* [ACTIVITY]:
Lines to return, exactly: from the line with "- lnS, lnQ, lnX, sgF 16384: 202304." to the line with "line 245, in" in the entries below, both included.

Start of RECORDS FOR THIS TASK

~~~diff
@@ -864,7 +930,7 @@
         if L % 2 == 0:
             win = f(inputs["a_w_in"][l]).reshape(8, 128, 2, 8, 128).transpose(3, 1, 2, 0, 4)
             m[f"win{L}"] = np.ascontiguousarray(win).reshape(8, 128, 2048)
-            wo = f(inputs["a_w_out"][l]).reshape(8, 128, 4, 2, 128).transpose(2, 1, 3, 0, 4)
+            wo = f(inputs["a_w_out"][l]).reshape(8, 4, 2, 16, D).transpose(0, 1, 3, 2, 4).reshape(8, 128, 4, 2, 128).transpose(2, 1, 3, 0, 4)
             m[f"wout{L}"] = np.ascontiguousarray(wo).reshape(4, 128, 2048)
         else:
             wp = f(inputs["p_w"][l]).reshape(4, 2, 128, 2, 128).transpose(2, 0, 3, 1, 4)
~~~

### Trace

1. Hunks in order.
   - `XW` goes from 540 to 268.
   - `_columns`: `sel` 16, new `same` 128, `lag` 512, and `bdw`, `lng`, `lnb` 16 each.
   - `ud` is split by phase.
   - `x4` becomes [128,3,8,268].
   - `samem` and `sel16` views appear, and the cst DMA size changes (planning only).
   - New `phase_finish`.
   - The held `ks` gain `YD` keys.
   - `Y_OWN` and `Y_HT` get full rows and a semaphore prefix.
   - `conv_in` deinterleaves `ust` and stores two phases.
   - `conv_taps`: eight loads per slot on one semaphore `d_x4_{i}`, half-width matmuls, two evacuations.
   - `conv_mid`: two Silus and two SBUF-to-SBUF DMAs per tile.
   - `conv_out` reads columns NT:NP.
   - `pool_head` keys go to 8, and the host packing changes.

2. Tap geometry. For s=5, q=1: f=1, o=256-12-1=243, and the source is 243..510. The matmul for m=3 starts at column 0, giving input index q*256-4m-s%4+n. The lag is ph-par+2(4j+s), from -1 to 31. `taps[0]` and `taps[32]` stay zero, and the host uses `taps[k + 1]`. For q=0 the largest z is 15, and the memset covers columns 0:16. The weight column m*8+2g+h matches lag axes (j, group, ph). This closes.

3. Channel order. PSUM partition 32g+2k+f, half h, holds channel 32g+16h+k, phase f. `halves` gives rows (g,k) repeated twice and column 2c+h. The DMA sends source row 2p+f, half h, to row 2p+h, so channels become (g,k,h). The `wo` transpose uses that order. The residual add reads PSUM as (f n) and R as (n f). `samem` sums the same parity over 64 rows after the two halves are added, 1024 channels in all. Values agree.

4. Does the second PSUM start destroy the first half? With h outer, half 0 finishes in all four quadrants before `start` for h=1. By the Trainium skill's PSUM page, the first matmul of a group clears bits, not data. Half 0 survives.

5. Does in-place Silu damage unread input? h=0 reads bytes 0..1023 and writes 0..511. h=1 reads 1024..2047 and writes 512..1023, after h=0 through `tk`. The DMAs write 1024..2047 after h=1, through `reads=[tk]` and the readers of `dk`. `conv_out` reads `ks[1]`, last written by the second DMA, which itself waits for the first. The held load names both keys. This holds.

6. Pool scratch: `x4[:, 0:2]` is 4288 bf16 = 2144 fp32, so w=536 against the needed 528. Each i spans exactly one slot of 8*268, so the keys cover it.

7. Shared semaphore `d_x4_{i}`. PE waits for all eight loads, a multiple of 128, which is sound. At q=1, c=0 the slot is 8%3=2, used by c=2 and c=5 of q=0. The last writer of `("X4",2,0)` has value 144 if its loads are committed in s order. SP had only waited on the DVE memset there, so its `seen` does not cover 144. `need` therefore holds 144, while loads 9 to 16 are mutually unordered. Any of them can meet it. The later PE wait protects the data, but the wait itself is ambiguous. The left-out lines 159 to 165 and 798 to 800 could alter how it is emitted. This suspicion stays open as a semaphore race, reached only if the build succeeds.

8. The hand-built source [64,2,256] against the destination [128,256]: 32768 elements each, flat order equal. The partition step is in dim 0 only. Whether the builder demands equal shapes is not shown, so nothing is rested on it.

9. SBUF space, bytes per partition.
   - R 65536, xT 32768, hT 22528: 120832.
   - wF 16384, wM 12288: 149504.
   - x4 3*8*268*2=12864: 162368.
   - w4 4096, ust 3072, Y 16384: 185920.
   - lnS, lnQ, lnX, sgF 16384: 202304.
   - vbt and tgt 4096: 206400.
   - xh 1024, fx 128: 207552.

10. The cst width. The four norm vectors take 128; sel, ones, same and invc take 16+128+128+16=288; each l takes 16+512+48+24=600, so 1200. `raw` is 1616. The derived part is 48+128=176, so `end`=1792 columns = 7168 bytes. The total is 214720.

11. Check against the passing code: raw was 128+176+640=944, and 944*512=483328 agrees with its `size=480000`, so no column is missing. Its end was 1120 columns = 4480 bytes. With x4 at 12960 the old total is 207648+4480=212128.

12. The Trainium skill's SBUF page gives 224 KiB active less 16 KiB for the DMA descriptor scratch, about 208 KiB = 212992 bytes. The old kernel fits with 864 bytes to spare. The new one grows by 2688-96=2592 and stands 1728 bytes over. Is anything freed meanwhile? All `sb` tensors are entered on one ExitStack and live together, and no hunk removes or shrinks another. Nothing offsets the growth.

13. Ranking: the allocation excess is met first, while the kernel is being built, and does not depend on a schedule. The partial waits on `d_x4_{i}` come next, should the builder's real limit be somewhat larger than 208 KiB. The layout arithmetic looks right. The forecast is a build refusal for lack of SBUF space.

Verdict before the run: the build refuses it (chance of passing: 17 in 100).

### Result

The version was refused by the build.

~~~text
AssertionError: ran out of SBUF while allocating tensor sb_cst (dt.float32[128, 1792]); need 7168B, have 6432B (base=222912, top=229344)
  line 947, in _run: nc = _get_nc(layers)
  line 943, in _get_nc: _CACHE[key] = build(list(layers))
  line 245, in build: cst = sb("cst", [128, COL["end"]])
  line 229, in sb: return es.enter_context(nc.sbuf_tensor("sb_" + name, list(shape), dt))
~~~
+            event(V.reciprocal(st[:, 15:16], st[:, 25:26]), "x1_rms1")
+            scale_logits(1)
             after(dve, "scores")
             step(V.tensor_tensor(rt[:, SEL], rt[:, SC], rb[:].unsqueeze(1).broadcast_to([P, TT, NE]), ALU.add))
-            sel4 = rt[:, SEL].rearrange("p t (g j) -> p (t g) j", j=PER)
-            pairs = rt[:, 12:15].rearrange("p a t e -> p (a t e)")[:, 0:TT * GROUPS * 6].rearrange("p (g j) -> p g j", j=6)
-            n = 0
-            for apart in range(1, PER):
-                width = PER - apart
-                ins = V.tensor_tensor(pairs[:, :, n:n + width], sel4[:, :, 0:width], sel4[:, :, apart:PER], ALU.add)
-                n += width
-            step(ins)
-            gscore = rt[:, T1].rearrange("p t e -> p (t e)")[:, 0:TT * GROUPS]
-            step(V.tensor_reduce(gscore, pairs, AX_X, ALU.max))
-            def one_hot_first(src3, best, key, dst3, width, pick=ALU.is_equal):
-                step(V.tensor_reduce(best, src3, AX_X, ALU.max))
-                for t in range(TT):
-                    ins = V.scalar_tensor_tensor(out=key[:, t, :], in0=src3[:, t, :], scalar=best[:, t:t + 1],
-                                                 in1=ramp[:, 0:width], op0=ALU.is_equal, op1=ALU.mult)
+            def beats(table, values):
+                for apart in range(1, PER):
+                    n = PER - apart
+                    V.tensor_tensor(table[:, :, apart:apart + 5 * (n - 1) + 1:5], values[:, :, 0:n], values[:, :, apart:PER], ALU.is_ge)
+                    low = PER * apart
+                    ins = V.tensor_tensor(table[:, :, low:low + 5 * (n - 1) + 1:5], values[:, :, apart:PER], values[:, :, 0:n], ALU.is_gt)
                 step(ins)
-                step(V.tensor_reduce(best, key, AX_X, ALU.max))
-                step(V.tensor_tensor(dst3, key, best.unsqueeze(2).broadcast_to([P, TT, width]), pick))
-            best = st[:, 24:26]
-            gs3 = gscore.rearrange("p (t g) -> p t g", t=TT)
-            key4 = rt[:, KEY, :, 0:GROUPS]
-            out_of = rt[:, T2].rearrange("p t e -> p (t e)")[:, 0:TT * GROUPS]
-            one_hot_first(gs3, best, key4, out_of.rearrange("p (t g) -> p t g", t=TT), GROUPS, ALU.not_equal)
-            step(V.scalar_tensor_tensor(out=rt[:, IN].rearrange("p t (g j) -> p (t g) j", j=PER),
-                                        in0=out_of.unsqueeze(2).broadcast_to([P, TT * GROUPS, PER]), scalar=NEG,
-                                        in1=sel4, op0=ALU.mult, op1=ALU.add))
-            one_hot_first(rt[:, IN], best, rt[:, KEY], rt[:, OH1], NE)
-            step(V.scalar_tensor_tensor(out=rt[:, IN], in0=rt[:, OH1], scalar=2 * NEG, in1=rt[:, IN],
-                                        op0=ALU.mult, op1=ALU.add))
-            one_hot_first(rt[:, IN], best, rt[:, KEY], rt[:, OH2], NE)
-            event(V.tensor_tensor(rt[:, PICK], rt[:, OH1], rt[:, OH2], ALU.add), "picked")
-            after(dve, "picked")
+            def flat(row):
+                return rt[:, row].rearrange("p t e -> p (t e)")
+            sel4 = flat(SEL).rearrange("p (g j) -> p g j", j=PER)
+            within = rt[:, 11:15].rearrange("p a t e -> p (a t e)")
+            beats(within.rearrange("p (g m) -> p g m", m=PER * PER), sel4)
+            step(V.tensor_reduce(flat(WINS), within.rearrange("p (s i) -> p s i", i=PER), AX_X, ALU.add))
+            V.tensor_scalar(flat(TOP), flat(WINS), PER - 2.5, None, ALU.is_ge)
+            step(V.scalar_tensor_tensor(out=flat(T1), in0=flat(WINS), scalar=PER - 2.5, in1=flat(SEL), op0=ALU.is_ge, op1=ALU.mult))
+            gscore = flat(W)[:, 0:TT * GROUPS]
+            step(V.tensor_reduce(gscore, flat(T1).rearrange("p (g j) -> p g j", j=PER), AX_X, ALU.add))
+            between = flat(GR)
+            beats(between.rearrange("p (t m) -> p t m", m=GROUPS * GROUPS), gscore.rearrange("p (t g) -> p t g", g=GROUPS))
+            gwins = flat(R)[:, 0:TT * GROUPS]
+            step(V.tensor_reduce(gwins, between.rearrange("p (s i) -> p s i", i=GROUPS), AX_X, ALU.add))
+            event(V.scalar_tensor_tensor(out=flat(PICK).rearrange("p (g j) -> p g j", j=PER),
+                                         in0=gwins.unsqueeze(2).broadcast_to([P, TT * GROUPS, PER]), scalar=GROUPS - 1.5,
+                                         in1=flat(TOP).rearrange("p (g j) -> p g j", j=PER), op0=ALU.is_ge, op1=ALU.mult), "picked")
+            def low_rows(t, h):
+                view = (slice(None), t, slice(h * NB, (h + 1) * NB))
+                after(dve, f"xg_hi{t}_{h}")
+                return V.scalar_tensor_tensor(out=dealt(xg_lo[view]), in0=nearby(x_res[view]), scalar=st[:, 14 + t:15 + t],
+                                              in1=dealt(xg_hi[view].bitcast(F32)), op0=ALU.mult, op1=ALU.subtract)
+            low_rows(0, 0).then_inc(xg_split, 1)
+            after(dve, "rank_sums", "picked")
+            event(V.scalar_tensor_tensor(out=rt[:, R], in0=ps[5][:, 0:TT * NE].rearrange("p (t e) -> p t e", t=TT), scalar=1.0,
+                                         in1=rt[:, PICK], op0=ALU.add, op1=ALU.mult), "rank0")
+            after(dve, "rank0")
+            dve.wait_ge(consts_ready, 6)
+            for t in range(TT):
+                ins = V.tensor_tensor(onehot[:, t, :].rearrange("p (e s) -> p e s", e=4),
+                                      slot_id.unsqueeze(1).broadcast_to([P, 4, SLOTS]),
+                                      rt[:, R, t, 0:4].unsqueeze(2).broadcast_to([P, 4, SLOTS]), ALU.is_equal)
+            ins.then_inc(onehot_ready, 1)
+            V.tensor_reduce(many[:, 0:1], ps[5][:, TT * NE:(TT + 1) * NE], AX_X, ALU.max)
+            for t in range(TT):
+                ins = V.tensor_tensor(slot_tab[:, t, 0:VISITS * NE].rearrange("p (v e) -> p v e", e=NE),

End of RECORDS FOR THIS TASK

* [RESULT BELOW]:
   - lnS, lnQ, lnX, sgF 16384: 202304.
   - vbt and tgt 4096: 206400.
   - xh 1024, fx 128: 207552.

10. The cst width. The four norm vectors take 128; sel, ones, same and invc take 16+128+128+16=288; each l takes 16+512+48+24=600, so 1200. `raw` is 1616. The derived part is 48+128=176, so `end`=1792 columns = 7168 bytes. The total is 214720.

11. Check against the passing code: raw was 128+176+640=944, and 944*512=483328 agrees with its `size=480000`, so no column is missing. Its end was 1120 columns = 4480 bytes. With x4 at 12960 the old total is 207648+4480=212128.

12. The Trainium skill's SBUF page gives 224 KiB active less 16 KiB for the DMA descriptor scratch, about 208 KiB = 212992 bytes. The old kernel fits with 864 bytes to spare. The new one grows by 2688-96=2592 and stands 1728 bytes over. Is anything freed meanwhile? All `sb` tensors are entered on one ExitStack and live together, and no hunk removes or shrinks another. Nothing offsets the growth.

13. Ranking: the allocation excess is met first, while the kernel is being built, and does not depend on a schedule. The partial waits on `d_x4_{i}` come next, should the builder's real limit be somewhat larger than 208 KiB. The layout arithmetic looks right. The forecast is a build refusal for lack of SBUF space.

Verdict before the run: the build refuses it (chance of passing: 17 in 100).

### Result

The version was refused by the build.

~~~text
AssertionError: ran out of SBUF while allocating tensor sb_cst (dt.float32[128, 1792]); need 7168B, have 6432B (base=222912, top=229344)
  line 947, in _run: nc = _get_nc(layers)
  line 943, in _get_nc: _CACHE[key] = build(list(layers))
  line 245, in build: cst = sb("cst", [128, COL["end"]])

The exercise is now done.